§ **Assigned task**
Go through the entries below line by line and tally those holding "span"; write only the tally.

§ **Data section**
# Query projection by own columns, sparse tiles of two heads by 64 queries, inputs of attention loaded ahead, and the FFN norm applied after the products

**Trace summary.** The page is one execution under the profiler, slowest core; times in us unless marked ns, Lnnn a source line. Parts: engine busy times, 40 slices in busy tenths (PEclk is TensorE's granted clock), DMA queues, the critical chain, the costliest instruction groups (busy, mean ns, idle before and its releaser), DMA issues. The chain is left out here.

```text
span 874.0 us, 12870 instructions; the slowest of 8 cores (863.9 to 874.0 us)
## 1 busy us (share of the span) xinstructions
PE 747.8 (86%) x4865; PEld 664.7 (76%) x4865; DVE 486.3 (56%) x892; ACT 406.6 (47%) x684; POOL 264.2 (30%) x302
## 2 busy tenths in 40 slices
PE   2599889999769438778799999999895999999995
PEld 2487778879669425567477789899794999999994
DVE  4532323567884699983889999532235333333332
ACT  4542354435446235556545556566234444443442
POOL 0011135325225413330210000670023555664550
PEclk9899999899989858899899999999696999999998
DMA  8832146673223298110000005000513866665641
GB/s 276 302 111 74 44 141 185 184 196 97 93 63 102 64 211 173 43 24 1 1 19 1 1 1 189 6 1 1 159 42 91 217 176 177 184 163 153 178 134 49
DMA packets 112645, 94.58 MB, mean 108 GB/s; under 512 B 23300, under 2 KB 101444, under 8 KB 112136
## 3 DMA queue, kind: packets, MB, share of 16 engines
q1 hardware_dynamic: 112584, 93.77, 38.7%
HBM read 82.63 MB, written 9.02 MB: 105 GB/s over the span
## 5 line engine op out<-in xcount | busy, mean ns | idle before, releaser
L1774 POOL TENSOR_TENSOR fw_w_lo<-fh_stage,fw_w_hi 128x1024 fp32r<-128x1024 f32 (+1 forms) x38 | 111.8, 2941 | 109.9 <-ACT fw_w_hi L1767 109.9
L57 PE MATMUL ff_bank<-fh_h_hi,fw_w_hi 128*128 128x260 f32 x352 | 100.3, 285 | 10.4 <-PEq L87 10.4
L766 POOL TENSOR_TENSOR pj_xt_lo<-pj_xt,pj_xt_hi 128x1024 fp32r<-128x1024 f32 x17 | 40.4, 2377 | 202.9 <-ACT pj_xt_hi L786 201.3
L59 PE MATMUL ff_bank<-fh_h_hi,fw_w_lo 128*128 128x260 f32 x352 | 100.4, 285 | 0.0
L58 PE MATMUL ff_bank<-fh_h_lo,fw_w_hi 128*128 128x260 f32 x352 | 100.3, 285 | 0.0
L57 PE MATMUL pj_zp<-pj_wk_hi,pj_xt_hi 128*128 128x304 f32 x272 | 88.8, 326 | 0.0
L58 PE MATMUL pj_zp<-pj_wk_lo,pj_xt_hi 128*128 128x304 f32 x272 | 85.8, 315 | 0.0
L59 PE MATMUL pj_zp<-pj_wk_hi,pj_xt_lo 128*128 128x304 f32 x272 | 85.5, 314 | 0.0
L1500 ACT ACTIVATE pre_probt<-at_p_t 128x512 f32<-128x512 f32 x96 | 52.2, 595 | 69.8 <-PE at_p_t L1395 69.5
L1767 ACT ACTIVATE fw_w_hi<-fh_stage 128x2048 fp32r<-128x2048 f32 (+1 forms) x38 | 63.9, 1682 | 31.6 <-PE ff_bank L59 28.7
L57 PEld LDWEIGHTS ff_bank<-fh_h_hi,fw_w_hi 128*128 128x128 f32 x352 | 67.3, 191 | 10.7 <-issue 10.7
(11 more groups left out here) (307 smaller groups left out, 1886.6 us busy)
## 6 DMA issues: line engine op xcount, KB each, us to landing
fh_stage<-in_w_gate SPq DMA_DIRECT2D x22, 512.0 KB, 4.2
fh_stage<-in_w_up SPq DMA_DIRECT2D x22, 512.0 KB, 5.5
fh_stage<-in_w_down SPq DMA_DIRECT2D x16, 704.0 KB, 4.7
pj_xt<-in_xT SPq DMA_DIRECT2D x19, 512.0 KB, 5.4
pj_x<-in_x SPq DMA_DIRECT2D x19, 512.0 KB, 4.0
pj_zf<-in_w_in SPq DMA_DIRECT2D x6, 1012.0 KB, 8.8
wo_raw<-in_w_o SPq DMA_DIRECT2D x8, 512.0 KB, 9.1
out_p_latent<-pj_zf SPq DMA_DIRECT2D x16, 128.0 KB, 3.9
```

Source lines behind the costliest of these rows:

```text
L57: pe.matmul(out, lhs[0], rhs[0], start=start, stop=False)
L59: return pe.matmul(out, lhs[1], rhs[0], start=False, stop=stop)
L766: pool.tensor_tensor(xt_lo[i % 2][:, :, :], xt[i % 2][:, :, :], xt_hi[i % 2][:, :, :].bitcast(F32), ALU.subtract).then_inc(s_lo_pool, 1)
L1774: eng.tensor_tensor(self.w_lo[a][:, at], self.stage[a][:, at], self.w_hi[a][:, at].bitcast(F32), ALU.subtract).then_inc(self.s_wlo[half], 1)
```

§ **Exercise answer**
3